- Opening Delimiter -

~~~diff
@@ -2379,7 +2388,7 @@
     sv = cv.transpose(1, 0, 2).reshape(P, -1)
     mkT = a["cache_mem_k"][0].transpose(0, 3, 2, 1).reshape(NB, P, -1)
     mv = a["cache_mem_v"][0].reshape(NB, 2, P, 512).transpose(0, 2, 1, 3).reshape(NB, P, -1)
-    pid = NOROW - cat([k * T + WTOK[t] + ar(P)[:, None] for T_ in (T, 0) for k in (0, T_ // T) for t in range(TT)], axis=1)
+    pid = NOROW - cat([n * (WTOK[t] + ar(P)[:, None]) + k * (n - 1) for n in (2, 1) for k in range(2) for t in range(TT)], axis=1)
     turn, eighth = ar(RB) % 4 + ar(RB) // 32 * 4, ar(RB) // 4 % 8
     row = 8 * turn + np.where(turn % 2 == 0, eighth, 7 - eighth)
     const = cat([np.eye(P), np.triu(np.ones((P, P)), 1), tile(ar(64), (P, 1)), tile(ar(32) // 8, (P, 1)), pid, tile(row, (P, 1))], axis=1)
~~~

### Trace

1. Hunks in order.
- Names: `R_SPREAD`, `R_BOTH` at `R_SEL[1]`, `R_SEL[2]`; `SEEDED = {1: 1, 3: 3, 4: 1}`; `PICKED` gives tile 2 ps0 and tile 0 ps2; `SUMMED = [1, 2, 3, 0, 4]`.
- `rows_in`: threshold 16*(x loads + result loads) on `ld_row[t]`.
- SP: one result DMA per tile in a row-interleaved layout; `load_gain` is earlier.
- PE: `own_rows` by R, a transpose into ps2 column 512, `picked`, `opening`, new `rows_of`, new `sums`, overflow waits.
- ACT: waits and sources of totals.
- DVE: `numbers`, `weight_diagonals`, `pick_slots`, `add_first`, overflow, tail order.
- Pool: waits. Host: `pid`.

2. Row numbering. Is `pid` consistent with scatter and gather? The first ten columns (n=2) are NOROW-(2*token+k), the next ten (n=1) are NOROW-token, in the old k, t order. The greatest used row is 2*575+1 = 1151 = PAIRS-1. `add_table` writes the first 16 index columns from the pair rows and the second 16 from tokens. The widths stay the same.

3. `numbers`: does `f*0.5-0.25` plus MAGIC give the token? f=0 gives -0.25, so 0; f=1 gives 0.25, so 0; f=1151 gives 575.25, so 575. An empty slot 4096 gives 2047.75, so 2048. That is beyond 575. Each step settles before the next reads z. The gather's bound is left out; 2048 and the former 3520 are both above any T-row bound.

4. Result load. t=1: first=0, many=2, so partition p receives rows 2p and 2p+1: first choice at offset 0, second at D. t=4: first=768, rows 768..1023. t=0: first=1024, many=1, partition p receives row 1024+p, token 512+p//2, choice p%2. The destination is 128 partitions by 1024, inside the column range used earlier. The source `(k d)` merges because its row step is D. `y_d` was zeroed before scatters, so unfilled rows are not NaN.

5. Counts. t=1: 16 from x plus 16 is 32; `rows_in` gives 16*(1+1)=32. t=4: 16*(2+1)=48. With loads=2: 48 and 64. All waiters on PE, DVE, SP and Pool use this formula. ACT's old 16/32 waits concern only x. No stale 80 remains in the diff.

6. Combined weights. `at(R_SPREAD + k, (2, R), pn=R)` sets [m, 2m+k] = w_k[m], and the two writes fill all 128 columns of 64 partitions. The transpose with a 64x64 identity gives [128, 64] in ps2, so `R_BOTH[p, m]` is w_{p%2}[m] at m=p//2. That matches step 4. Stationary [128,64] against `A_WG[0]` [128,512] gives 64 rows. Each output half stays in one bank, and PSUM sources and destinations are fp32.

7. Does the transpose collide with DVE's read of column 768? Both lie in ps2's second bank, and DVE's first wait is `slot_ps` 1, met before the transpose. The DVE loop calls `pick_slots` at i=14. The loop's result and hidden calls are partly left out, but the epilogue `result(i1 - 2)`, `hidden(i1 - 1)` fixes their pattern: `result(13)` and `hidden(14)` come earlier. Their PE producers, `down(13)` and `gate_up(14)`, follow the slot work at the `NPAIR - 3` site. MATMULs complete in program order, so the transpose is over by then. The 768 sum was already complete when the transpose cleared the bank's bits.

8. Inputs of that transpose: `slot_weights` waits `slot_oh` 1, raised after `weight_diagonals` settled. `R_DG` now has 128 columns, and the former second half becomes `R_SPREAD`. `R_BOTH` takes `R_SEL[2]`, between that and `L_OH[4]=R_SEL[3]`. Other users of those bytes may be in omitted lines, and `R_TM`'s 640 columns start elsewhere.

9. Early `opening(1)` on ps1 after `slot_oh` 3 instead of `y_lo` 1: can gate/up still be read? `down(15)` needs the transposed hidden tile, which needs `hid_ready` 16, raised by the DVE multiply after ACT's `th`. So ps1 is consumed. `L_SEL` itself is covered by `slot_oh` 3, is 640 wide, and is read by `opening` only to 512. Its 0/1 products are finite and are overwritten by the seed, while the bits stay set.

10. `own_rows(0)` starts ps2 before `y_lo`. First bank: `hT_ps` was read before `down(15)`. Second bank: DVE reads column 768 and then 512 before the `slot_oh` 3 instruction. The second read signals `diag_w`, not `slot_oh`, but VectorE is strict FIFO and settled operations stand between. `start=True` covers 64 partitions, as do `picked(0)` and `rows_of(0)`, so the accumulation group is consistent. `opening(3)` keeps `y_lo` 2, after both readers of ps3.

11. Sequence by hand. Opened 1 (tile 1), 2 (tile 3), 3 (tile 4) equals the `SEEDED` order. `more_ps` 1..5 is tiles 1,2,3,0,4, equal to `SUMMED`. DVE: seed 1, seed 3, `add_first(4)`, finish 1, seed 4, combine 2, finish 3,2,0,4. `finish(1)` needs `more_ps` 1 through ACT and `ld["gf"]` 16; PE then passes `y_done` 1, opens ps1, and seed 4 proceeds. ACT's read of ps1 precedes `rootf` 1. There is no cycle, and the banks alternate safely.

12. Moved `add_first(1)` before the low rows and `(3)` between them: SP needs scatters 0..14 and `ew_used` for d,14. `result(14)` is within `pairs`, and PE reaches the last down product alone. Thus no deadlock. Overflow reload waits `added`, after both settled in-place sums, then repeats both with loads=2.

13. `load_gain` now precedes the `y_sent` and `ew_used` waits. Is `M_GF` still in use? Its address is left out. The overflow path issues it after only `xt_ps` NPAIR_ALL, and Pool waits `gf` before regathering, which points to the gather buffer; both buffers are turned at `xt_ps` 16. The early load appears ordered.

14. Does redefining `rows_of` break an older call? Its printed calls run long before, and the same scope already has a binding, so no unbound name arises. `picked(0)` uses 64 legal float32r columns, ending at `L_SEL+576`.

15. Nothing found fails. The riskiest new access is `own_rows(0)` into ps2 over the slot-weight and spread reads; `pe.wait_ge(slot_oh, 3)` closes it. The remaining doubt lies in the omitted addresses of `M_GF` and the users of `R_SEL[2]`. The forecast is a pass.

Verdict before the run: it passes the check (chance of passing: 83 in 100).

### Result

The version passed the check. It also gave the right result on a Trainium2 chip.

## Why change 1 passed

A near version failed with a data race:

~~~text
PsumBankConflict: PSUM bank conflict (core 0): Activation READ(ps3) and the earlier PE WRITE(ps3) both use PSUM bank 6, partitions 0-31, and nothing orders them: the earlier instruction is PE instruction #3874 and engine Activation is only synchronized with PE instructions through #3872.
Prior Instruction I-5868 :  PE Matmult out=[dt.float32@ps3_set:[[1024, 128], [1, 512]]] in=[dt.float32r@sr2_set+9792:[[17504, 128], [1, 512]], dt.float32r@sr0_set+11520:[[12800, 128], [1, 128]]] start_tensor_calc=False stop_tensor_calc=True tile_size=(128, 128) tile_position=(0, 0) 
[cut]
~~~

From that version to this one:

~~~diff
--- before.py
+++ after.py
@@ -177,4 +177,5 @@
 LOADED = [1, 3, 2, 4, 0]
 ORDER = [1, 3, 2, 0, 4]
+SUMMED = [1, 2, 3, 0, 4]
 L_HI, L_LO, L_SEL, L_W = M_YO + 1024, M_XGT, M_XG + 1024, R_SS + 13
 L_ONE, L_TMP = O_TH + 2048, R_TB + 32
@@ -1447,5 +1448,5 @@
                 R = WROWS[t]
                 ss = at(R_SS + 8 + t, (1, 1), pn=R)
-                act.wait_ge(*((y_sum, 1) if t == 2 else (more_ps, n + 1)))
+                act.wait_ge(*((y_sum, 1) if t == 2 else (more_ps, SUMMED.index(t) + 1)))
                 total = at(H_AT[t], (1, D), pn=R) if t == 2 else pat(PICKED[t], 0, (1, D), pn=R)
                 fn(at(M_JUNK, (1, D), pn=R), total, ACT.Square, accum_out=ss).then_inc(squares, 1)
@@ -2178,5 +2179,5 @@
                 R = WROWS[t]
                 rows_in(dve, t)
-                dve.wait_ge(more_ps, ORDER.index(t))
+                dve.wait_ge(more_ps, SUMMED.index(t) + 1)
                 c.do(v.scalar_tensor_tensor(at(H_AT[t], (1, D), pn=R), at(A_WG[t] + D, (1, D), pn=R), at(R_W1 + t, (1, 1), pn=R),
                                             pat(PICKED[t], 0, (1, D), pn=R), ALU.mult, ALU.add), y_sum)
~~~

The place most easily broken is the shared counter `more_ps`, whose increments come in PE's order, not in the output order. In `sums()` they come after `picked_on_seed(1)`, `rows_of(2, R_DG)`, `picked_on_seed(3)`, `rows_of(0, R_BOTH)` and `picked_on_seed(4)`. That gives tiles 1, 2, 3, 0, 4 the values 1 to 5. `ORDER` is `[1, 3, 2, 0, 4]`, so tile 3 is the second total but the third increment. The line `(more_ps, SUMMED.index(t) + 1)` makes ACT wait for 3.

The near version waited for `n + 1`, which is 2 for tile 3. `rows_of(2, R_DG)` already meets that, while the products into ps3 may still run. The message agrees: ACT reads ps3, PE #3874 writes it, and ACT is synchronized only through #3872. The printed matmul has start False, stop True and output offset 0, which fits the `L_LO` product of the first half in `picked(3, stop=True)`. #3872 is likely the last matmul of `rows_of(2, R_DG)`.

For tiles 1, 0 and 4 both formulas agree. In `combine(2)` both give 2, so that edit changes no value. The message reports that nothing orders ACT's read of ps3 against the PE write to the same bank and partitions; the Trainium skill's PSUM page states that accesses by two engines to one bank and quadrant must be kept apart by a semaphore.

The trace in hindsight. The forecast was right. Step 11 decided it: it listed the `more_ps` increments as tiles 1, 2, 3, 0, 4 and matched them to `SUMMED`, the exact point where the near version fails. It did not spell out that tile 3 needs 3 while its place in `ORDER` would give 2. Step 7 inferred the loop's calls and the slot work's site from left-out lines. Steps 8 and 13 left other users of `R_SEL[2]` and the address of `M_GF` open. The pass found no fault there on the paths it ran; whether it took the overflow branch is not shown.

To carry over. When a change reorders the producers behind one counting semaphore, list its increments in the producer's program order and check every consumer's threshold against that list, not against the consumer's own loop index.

- Closing Delimiter -
- Opening Delimiter -

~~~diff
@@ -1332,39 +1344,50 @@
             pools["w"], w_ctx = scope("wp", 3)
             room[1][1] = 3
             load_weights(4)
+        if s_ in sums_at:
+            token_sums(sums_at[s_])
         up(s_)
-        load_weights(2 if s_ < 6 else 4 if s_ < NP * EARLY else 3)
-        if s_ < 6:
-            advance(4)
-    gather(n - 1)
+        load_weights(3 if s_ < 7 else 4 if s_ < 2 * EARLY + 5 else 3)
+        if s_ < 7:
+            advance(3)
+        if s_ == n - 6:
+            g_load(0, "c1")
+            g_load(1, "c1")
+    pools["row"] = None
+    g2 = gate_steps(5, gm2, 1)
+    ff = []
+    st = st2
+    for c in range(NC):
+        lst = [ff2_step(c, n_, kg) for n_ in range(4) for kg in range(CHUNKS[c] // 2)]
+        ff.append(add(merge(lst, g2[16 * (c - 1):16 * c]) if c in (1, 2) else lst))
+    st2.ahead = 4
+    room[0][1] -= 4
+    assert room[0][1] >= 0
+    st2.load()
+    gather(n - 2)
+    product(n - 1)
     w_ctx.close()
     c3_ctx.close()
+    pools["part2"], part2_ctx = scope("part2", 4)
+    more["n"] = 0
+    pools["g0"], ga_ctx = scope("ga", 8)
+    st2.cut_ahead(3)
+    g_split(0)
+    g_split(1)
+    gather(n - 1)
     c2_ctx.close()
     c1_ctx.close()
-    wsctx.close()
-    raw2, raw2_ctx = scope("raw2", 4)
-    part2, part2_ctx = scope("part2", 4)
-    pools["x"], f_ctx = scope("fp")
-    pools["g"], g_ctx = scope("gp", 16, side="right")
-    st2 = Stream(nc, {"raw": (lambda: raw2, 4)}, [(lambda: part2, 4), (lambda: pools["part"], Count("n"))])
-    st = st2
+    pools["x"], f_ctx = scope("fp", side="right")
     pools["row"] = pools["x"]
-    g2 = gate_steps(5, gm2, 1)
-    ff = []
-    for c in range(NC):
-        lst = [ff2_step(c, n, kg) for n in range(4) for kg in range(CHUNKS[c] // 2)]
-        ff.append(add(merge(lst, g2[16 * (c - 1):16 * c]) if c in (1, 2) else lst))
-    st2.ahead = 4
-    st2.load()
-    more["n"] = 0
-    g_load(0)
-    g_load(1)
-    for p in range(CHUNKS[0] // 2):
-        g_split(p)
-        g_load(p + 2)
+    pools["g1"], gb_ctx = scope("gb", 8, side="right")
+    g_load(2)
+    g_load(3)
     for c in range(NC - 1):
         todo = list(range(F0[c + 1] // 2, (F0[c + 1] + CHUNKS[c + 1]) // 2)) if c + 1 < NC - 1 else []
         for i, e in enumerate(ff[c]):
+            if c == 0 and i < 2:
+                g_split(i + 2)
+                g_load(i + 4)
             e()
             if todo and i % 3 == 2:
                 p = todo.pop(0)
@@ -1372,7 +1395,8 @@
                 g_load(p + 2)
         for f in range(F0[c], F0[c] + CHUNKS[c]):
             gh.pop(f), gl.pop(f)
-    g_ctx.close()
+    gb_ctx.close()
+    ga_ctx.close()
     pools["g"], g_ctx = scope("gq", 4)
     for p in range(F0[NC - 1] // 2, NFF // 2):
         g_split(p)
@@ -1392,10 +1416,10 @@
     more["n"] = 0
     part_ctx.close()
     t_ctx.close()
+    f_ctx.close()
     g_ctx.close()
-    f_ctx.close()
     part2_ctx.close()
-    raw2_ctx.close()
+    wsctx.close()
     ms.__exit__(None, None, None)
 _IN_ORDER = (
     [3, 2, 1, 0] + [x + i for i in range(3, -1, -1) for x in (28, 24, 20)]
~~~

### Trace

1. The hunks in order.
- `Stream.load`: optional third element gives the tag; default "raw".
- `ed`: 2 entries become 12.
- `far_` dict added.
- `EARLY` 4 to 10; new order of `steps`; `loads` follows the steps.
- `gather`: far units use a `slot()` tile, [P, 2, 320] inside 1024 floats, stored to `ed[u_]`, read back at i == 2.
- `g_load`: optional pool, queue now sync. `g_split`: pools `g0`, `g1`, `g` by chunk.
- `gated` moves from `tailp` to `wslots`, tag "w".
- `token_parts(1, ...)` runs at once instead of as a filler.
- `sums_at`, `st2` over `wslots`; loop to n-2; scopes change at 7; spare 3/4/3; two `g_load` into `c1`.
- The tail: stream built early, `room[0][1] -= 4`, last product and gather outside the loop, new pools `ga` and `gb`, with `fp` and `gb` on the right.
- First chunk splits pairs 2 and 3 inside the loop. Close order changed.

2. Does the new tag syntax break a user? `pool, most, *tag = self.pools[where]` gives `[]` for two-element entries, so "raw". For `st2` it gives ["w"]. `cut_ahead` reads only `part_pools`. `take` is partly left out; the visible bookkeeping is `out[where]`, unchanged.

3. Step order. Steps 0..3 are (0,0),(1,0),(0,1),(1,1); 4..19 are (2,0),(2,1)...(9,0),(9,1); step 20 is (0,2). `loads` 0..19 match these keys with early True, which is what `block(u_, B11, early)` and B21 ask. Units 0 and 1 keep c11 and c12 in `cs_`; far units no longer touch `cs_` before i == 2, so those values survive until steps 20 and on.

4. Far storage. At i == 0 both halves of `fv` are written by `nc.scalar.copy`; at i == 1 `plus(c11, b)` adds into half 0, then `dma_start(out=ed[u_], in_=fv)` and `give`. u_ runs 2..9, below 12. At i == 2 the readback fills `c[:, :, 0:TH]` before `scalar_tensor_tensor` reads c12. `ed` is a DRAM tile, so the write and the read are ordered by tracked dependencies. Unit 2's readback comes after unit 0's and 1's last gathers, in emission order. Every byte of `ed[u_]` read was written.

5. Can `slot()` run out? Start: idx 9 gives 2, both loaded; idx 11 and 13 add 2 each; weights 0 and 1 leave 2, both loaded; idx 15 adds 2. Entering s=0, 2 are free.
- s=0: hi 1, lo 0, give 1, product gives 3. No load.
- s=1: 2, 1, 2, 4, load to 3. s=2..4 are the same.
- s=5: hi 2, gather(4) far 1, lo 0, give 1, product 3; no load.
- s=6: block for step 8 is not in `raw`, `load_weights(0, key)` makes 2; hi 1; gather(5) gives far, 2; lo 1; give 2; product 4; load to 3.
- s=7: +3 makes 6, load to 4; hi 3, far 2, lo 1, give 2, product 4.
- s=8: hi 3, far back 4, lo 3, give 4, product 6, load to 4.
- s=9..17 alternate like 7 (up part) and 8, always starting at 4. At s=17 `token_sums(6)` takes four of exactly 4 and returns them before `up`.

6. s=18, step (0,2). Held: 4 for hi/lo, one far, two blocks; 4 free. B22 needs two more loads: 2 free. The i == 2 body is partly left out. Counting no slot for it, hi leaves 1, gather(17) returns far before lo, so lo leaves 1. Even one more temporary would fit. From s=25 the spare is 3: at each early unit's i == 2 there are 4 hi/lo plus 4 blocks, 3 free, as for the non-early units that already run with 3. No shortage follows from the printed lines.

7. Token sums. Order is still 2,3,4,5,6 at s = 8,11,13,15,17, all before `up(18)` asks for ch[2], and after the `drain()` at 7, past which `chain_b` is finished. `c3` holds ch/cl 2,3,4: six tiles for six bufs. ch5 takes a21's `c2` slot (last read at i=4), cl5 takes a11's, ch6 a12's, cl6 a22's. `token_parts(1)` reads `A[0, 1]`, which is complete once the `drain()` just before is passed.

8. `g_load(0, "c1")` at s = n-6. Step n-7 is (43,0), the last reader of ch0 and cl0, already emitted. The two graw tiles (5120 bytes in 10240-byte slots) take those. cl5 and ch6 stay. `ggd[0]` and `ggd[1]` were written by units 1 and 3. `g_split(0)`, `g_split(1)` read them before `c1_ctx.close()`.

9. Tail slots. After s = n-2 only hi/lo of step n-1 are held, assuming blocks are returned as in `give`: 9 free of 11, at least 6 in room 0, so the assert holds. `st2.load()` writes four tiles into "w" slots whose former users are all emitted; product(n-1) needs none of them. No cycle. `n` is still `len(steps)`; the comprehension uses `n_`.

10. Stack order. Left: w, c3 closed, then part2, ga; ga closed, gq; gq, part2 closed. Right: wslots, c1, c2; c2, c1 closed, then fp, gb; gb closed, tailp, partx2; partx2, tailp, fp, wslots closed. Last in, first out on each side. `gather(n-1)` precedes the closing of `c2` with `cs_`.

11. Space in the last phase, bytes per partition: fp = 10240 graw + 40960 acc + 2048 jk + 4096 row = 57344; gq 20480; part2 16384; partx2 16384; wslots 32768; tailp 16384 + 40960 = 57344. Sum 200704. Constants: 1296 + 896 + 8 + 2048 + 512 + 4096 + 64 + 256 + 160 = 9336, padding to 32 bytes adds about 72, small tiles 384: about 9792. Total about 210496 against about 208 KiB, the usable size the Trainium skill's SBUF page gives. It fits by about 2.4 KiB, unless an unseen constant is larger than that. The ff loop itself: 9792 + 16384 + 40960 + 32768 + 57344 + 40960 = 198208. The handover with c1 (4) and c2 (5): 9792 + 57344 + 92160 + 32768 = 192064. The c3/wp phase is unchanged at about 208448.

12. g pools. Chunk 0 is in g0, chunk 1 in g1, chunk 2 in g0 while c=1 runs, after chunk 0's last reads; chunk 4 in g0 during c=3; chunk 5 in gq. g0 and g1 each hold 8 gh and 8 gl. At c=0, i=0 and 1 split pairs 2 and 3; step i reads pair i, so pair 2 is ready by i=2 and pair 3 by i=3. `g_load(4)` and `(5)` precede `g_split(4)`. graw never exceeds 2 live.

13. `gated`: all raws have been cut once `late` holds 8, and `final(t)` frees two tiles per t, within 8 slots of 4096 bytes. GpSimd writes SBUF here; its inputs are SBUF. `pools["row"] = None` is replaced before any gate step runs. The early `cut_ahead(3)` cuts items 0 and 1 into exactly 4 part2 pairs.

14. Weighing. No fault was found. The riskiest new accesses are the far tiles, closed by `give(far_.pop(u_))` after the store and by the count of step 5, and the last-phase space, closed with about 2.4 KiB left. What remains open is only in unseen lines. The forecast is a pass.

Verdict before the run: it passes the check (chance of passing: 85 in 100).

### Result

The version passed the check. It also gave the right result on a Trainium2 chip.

- Closing Delimiter -
- Opening Delimiter -

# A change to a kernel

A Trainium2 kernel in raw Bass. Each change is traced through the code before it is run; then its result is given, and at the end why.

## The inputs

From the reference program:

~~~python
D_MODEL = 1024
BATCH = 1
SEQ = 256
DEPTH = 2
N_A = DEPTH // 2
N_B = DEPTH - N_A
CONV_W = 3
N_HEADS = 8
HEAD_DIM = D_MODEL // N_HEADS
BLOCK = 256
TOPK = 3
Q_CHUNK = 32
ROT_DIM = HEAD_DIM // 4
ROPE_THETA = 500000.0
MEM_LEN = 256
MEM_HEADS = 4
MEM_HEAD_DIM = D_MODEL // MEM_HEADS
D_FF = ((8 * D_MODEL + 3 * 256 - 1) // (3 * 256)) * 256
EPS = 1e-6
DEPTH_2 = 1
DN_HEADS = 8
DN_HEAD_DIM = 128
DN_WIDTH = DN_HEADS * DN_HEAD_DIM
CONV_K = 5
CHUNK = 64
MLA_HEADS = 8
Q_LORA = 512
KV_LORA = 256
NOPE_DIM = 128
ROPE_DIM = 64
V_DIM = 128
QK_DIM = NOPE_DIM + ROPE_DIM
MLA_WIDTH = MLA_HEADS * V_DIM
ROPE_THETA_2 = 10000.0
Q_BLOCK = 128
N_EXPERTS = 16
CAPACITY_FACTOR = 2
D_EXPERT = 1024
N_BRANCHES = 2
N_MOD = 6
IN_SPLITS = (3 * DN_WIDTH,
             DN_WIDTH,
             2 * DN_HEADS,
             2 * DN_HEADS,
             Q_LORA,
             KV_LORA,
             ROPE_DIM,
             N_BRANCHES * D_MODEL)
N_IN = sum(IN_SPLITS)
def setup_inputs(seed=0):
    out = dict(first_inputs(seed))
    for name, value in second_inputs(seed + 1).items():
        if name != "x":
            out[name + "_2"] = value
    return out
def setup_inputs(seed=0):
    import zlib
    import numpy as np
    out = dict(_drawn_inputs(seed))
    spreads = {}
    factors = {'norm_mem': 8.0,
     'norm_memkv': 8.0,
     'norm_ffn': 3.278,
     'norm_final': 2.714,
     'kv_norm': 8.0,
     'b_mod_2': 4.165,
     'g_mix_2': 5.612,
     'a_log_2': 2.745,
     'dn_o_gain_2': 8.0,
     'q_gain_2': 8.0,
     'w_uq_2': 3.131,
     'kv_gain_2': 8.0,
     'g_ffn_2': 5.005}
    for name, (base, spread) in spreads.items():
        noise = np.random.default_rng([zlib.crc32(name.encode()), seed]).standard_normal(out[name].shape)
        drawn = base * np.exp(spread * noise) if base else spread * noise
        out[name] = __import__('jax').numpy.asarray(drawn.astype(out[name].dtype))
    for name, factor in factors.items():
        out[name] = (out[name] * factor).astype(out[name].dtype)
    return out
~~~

- Closing Delimiter -

Task brief
Wherever the word "Verdict" turns up in the records, copy out the line it is on.

Task response
Verdict before the run: it passes the check (chance of passing: 83 in 100).
Verdict before the run: it passes the check (chance of passing: 85 in 100).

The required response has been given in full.